[EXERCISE]
Every line below between the one holding "three slots suffice." and the one holding "12. Case pair.", inclusive, should be copied exactly, and no other line.

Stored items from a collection
+ + + + +
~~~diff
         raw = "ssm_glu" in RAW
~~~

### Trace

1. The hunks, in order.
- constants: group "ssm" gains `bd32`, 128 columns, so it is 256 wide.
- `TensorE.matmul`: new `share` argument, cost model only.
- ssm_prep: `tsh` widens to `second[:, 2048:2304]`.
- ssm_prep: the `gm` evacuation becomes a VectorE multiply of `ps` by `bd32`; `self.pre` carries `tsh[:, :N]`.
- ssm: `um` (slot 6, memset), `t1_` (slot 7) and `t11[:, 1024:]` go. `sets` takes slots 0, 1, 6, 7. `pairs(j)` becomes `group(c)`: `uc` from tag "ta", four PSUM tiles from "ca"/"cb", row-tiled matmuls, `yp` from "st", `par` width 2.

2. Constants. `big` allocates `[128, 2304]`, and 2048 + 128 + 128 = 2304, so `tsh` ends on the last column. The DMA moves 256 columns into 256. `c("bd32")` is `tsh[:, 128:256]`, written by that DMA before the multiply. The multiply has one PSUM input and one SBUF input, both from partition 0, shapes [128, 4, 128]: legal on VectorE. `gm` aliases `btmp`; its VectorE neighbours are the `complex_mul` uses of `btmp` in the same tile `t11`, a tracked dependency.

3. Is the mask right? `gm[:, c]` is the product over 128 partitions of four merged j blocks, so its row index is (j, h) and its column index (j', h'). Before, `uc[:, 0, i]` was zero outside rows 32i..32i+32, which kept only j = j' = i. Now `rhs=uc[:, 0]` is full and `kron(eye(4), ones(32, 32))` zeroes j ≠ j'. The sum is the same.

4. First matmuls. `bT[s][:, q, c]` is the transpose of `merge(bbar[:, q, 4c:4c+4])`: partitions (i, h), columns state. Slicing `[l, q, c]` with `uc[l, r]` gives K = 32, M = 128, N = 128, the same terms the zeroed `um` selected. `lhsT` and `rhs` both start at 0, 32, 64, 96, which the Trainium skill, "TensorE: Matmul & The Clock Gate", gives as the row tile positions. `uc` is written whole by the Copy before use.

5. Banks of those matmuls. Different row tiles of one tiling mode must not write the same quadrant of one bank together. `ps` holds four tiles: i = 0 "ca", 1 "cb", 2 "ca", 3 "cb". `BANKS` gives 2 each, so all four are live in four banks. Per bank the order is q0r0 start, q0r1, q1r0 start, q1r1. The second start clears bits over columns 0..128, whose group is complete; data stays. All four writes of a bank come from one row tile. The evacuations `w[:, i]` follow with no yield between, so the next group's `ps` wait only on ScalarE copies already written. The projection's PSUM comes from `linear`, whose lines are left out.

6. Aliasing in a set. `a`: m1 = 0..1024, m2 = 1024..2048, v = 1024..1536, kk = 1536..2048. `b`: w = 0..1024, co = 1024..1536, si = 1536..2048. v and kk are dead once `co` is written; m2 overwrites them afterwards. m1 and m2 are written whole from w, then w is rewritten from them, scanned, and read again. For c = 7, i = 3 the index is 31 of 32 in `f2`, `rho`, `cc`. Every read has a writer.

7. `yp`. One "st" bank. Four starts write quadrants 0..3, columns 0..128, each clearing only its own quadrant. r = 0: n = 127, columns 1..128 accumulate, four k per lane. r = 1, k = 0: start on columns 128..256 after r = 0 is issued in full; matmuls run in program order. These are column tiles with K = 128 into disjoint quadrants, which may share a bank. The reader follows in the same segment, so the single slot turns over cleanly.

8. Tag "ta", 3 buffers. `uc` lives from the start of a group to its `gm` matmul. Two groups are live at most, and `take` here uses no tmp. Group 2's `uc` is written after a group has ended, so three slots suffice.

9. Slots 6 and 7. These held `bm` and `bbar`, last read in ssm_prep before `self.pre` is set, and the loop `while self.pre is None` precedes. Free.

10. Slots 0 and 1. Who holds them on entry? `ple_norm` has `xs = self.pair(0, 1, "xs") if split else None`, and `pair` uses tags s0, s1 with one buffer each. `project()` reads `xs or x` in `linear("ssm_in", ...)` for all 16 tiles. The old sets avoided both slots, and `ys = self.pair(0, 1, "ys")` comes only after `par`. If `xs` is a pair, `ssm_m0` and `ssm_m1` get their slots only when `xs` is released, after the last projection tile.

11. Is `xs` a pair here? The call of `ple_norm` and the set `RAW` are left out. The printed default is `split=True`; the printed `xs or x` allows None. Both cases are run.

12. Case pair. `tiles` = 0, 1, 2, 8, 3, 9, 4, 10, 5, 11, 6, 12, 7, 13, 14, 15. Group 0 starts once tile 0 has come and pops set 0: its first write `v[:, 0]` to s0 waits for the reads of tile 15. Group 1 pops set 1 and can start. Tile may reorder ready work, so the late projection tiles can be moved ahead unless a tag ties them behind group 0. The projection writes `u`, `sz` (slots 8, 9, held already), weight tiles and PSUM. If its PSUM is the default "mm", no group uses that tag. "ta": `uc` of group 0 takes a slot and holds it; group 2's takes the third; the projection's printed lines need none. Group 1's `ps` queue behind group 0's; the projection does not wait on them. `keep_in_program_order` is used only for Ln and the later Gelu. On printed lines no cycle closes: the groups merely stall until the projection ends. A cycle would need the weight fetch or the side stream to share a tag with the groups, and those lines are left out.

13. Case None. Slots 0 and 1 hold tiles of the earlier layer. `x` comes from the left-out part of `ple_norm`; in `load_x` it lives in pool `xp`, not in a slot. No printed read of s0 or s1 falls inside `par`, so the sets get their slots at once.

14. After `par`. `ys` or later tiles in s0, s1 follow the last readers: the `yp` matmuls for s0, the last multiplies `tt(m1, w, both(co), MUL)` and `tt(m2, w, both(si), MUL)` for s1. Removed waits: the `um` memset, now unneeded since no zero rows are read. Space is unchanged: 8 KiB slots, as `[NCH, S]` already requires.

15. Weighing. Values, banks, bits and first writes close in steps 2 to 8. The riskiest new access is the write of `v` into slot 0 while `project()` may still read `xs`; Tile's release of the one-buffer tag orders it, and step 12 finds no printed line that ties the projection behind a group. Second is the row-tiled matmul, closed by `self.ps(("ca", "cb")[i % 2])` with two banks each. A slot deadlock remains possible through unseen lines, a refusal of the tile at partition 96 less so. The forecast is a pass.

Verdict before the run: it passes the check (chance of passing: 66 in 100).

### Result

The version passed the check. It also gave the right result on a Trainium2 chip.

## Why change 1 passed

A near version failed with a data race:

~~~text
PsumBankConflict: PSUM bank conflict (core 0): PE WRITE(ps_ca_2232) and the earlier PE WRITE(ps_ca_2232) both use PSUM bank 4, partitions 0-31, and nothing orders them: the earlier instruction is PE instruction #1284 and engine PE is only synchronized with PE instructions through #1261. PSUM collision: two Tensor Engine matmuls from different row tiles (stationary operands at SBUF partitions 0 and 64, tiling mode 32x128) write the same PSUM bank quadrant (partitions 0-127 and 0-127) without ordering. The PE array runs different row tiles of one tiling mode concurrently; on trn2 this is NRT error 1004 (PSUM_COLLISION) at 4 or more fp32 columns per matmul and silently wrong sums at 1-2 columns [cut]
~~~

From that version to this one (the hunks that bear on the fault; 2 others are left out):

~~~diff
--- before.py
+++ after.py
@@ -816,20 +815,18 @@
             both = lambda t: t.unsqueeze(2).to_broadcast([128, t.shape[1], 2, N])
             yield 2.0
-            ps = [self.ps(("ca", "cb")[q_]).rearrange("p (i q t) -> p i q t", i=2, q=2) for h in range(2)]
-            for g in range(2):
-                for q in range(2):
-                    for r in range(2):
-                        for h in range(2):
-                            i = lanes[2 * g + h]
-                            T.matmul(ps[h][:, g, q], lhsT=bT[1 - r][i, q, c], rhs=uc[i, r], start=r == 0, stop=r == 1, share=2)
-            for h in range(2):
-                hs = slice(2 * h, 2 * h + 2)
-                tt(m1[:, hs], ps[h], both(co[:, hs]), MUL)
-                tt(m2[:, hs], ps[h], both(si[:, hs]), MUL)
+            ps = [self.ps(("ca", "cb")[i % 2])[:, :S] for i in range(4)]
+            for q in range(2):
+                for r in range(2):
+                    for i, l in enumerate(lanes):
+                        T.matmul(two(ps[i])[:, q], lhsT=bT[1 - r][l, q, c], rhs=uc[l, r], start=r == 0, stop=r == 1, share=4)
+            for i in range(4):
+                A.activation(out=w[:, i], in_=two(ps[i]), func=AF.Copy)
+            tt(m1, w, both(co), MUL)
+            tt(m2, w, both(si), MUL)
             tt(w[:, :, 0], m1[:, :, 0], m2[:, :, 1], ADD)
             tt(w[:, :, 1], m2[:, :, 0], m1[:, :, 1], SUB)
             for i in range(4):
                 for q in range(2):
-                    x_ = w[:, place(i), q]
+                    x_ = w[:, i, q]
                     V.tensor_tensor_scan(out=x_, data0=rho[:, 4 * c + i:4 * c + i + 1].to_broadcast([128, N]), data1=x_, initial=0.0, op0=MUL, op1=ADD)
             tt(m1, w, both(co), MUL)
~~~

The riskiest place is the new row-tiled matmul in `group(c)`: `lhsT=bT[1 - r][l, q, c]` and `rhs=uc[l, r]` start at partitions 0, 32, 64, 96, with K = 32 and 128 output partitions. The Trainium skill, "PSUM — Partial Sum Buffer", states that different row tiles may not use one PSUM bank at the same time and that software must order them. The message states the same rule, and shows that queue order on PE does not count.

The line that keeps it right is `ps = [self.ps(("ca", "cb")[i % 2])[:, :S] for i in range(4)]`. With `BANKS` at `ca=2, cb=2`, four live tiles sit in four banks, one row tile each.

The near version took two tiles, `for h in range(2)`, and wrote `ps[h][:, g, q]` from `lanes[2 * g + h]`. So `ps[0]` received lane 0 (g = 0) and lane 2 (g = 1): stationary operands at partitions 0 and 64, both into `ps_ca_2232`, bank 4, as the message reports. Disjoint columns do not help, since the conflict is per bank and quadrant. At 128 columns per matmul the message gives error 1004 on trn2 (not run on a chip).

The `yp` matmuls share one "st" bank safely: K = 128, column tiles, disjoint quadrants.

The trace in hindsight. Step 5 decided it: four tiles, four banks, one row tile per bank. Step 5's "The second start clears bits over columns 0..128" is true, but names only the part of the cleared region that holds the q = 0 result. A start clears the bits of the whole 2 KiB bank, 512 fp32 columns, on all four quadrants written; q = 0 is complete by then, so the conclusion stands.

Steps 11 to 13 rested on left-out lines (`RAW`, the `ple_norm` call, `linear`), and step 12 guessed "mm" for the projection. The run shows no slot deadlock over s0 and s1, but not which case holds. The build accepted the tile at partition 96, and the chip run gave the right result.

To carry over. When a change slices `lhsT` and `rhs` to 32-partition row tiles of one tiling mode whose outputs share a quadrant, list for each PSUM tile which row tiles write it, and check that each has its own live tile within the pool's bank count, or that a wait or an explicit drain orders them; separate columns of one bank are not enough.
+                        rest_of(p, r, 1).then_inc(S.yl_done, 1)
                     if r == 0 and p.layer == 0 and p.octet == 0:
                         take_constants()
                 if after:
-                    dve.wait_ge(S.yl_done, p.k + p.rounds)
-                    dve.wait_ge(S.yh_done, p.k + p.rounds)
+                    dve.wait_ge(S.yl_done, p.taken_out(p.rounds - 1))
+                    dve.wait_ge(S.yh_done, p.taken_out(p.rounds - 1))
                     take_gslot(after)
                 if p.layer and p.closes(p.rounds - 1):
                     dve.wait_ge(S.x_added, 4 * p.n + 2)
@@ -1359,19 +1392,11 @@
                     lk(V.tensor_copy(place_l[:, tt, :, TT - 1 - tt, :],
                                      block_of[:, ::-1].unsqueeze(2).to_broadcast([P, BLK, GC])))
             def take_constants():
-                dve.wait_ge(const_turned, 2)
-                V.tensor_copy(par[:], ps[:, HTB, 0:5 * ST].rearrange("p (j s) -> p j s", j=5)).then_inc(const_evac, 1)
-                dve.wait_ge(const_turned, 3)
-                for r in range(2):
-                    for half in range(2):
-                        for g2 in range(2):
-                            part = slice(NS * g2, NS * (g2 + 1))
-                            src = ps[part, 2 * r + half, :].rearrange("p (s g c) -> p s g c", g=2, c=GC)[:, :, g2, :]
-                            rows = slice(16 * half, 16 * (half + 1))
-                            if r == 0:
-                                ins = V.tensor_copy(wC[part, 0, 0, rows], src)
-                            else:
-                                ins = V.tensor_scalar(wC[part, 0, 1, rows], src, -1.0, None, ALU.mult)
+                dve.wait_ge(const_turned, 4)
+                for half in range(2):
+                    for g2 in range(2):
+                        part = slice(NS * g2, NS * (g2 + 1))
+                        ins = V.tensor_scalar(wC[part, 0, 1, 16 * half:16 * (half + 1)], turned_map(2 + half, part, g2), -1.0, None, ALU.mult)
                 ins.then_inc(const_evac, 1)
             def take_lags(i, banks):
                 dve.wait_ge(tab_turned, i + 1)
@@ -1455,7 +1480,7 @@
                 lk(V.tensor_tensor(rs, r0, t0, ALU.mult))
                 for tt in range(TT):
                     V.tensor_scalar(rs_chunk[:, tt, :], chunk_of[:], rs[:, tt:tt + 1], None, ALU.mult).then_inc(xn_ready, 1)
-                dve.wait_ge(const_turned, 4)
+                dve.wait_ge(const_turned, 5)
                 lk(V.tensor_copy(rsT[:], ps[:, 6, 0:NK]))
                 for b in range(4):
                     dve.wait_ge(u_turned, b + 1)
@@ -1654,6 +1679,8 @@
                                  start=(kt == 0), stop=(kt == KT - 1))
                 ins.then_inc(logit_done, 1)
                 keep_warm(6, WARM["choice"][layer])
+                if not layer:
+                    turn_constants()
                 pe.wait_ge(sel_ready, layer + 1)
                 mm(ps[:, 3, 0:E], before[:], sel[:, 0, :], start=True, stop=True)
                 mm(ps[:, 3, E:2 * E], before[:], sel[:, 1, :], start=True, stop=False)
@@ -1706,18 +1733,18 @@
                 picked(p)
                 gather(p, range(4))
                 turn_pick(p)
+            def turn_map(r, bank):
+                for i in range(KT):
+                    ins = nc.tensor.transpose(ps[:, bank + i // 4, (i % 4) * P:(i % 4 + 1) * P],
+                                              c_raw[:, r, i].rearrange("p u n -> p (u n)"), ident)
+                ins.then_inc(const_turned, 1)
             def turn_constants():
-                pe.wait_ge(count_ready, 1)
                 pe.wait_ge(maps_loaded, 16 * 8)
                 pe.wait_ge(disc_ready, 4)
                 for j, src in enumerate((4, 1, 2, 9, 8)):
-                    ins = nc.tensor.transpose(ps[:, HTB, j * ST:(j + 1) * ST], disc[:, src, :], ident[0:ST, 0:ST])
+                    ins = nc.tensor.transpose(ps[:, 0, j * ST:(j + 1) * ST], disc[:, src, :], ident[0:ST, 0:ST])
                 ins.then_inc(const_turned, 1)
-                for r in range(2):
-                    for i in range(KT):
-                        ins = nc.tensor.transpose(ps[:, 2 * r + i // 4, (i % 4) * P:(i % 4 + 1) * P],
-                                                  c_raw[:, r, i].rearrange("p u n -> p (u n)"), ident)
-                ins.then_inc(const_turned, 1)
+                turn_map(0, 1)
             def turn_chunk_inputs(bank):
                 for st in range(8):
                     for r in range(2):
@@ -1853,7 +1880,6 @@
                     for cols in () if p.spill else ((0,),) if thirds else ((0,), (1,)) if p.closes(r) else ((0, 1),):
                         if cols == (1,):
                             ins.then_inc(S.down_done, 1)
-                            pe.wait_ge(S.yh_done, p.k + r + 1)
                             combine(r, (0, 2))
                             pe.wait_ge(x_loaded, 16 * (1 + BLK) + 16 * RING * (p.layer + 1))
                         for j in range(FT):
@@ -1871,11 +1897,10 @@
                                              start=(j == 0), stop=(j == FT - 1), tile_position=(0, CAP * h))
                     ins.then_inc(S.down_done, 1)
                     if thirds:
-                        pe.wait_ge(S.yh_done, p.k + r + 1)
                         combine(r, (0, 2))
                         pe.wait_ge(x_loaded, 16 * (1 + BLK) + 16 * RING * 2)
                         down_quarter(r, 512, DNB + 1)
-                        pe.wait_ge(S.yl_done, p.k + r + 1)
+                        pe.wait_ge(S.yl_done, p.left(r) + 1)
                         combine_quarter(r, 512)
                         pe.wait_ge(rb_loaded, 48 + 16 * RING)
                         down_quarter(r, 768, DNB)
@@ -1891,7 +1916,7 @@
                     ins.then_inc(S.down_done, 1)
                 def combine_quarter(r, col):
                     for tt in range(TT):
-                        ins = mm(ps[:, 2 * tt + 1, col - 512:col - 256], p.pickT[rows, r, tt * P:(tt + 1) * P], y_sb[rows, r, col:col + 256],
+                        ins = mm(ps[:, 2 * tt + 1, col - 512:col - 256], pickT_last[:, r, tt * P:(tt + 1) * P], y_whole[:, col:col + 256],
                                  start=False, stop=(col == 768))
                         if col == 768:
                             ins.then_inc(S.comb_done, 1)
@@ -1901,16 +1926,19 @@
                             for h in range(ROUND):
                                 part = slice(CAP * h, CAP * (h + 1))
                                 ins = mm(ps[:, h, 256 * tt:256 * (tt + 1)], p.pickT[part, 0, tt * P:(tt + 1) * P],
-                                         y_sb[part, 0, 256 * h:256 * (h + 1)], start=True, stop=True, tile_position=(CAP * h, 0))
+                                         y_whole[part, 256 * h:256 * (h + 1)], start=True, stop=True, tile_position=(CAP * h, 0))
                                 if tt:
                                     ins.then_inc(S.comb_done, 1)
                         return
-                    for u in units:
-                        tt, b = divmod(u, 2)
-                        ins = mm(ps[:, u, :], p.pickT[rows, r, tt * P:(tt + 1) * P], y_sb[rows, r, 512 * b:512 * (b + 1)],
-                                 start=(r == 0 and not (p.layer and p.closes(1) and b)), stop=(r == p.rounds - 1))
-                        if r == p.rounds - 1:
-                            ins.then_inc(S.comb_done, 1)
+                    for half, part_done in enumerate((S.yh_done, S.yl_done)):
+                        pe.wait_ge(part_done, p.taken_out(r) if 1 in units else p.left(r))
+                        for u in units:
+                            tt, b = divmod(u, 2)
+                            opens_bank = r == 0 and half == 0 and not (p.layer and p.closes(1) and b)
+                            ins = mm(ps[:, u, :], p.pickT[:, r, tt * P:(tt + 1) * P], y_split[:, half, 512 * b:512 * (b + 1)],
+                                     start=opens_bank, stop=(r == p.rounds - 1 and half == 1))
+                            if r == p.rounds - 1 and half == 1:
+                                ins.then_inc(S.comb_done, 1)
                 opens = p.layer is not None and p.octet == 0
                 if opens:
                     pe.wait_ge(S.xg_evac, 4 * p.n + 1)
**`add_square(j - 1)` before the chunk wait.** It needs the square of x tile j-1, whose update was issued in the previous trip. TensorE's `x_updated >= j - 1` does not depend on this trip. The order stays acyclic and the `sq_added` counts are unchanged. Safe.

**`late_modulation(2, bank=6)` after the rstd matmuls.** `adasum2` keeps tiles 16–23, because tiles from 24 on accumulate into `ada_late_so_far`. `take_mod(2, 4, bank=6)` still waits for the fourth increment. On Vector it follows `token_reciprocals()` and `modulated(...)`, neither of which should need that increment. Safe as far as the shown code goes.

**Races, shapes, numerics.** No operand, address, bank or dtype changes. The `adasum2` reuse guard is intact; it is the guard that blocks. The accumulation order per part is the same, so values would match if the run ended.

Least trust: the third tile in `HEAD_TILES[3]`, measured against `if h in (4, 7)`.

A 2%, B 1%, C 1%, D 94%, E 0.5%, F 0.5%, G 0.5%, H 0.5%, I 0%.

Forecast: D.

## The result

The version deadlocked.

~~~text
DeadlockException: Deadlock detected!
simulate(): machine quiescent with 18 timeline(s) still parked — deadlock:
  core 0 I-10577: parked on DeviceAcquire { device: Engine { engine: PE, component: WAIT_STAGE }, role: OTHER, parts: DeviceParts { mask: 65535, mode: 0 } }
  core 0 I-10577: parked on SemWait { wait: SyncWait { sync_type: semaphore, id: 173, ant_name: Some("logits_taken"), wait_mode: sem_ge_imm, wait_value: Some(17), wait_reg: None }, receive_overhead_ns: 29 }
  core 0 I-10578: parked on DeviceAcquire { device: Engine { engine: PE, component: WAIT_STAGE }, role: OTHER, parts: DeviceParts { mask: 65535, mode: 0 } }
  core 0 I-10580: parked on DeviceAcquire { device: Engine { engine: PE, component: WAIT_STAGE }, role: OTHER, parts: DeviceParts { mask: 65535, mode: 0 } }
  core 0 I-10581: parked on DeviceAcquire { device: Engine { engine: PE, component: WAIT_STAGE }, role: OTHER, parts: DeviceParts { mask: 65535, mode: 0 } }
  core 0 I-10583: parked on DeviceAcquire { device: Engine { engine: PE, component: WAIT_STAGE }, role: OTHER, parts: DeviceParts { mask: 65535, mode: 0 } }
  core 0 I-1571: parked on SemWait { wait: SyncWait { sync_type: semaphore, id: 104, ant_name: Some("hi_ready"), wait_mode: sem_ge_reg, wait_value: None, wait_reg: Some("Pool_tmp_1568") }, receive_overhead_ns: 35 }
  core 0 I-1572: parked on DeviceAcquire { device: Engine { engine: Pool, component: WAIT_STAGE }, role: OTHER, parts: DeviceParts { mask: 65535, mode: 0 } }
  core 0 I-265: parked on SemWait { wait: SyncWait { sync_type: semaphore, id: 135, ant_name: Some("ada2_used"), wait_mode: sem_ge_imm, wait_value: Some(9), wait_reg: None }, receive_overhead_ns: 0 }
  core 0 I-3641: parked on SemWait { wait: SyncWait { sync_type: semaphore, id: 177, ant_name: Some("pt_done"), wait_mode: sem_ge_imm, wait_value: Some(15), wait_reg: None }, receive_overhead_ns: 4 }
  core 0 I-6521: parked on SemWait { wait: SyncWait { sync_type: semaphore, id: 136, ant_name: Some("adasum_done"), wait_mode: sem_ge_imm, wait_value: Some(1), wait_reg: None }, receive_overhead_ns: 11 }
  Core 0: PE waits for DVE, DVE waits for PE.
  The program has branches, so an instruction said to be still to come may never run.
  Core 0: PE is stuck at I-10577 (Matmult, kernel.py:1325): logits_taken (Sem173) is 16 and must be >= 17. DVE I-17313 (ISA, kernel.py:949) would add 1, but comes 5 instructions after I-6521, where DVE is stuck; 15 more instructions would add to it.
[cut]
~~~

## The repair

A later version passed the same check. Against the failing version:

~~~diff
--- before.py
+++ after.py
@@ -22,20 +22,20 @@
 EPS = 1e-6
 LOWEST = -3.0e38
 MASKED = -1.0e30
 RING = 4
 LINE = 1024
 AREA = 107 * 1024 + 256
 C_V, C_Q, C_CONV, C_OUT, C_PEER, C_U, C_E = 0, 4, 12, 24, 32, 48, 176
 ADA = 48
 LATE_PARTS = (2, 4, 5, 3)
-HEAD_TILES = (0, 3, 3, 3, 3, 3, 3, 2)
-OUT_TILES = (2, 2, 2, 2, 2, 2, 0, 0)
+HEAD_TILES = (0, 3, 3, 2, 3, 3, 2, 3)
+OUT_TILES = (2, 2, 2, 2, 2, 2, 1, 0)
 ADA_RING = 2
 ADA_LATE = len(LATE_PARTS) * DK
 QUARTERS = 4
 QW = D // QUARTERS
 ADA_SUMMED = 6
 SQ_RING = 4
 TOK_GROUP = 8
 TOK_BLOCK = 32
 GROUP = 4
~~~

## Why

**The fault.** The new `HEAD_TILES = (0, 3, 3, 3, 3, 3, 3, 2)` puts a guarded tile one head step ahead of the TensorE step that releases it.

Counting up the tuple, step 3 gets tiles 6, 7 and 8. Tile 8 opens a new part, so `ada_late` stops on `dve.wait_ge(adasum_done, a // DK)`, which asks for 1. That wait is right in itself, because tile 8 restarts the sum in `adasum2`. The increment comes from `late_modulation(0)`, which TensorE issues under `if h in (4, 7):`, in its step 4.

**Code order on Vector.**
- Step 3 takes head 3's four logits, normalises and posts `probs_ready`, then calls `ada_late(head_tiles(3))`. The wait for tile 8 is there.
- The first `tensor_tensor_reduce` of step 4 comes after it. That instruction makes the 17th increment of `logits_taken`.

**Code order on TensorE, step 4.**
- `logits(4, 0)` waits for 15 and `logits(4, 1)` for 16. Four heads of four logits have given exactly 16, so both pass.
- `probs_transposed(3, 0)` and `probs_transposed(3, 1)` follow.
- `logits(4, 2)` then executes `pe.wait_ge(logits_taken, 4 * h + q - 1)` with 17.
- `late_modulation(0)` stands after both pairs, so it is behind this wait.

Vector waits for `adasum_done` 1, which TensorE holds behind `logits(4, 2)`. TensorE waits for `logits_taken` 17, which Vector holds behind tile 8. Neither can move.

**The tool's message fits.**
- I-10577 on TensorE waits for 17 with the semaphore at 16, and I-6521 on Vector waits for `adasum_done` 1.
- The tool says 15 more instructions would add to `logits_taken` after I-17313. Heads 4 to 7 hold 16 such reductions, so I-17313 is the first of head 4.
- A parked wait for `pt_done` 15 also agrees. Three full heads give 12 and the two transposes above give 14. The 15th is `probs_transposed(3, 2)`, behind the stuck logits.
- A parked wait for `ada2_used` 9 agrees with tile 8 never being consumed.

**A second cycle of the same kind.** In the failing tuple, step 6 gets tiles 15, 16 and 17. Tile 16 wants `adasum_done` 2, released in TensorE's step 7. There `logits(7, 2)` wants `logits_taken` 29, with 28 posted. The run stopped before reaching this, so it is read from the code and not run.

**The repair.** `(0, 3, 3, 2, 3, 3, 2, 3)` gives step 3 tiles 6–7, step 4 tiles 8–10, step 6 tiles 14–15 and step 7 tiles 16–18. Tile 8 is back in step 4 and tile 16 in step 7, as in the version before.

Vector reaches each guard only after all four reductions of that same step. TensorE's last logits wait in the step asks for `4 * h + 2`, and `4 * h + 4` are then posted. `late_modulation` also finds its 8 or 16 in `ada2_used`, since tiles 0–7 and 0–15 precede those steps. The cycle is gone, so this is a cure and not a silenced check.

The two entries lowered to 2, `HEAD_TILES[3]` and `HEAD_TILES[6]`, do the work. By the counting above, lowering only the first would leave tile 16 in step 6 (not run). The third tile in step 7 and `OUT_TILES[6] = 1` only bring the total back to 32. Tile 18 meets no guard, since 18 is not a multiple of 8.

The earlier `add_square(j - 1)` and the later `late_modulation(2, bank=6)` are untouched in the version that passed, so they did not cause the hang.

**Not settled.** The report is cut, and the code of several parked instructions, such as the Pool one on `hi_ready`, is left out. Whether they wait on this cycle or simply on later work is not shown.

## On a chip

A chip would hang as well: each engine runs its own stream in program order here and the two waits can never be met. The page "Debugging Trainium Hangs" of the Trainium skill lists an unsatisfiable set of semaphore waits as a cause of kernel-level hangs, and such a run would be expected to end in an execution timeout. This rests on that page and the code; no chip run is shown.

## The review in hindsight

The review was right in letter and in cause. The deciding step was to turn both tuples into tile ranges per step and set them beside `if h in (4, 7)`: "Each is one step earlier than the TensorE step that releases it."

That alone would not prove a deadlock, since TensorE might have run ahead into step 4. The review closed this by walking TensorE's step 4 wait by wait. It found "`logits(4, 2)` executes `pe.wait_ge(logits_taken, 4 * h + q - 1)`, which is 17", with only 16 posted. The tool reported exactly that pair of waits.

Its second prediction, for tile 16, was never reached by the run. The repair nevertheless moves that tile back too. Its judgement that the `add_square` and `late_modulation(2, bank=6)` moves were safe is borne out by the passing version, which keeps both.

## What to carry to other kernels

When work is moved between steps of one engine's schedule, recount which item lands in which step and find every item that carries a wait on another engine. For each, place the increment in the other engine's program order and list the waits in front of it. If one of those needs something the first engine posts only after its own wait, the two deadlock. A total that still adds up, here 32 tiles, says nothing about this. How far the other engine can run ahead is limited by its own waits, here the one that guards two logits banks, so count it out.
+ + + + +
[SOLUTION TO THIS TASK]
8. Tag "ta", 3 buffers. `uc` lives from the start of a group to its `gm` matmul. Two groups are live at most, and `take` here uses no tmp. Group 2's `uc` is written after a group has ended, so three slots suffice.

9. Slots 6 and 7. These held `bm` and `bbar`, last read in ssm_prep before `self.pre` is set, and the loop `while self.pre is None` precedes. Free.

10. Slots 0 and 1. Who holds them on entry? `ple_norm` has `xs = self.pair(0, 1, "xs") if split else None`, and `pair` uses tags s0, s1 with one buffer each. `project()` reads `xs or x` in `linear("ssm_in", ...)` for all 16 tiles. The old sets avoided both slots, and `ys = self.pair(0, 1, "ys")` comes only after `par`. If `xs` is a pair, `ssm_m0` and `ssm_m1` get their slots only when `xs` is released, after the last projection tile.

11. Is `xs` a pair here? The call of `ple_norm` and the set `RAW` are left out. The printed default is `split=True`; the printed `xs or x` allows None. Both cases are run.

12. Case pair. `tiles` = 0, 1, 2, 8, 3, 9, 4, 10, 5, 11, 6, 12, 7, 13, 14, 15. Group 0 starts once tile 0 has come and pops set 0: its first write `v[:, 0]` to s0 waits for the reads of tile 15. Group 1 pops set 1 and can start. Tile may reorder ready work, so the late projection tiles can be moved ahead unless a tag ties them behind group 0. The projection writes `u`, `sz` (slots 8, 9, held already), weight tiles and PSUM. If its PSUM is the default "mm", no group uses that tag. "ta": `uc` of group 0 takes a slot and holds it; group 2's takes the third; the projection's printed lines need none. Group 1's `ps` queue behind group 0's; the projection does not wait on them. `keep_in_program_order` is used only for Ln and the later Gelu. On printed lines no cycle closes: the groups merely stall until the projection ends. A cycle would need the weight fetch or the side stream to share a tag with the groups, and those lines are left out.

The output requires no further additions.